◆ What needs to be done: Copy all lines holding the word "passed" from the entries.
=== Records shown ===
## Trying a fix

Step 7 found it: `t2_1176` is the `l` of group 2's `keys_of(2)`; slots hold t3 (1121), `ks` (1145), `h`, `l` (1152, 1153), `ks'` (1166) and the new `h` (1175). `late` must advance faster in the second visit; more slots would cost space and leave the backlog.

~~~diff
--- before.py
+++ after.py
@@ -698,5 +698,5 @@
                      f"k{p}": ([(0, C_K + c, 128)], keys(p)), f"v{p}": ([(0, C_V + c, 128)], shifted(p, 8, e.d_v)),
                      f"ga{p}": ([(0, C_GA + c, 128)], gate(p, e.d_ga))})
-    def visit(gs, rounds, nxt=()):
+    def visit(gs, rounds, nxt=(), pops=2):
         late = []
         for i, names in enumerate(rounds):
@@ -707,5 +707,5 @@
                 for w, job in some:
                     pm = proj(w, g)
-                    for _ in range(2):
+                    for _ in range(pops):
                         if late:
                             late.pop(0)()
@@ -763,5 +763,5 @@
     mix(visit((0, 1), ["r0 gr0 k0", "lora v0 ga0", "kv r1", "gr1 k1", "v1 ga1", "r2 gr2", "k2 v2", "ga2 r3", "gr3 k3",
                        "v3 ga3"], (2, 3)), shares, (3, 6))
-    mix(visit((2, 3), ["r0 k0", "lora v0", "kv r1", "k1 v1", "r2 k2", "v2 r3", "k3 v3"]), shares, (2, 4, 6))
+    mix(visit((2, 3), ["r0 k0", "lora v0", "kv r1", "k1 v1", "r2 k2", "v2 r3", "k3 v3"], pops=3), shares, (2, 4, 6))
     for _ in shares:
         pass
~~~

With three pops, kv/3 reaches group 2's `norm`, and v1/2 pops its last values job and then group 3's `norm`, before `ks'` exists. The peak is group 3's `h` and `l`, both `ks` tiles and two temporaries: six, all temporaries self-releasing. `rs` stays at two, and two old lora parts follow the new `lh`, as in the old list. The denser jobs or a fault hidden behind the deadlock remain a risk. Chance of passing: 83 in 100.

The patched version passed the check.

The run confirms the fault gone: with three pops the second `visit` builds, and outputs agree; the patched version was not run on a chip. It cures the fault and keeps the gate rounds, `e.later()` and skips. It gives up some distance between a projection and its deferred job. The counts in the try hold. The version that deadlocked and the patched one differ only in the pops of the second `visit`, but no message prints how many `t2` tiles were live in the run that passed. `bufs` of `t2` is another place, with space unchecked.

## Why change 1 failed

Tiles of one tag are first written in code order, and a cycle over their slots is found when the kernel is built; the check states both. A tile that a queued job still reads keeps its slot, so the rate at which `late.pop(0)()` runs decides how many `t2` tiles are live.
===
◆ Answer to this problem:
The patched version passed the check.
The run confirms the fault gone: with three pops the second `visit` builds, and outputs agree; the patched version was not run on a chip. It cures the fault and keeps the gate rounds, `e.later()` and skips. It gives up some distance between a projection and its deferred job. The counts in the try hold. The version that deadlocked and the patched one differ only in the pops of the second `visit`, but no message prints how many `t2` tiles were live in the run that passed. `bufs` of `t2` is another place, with space unchecked.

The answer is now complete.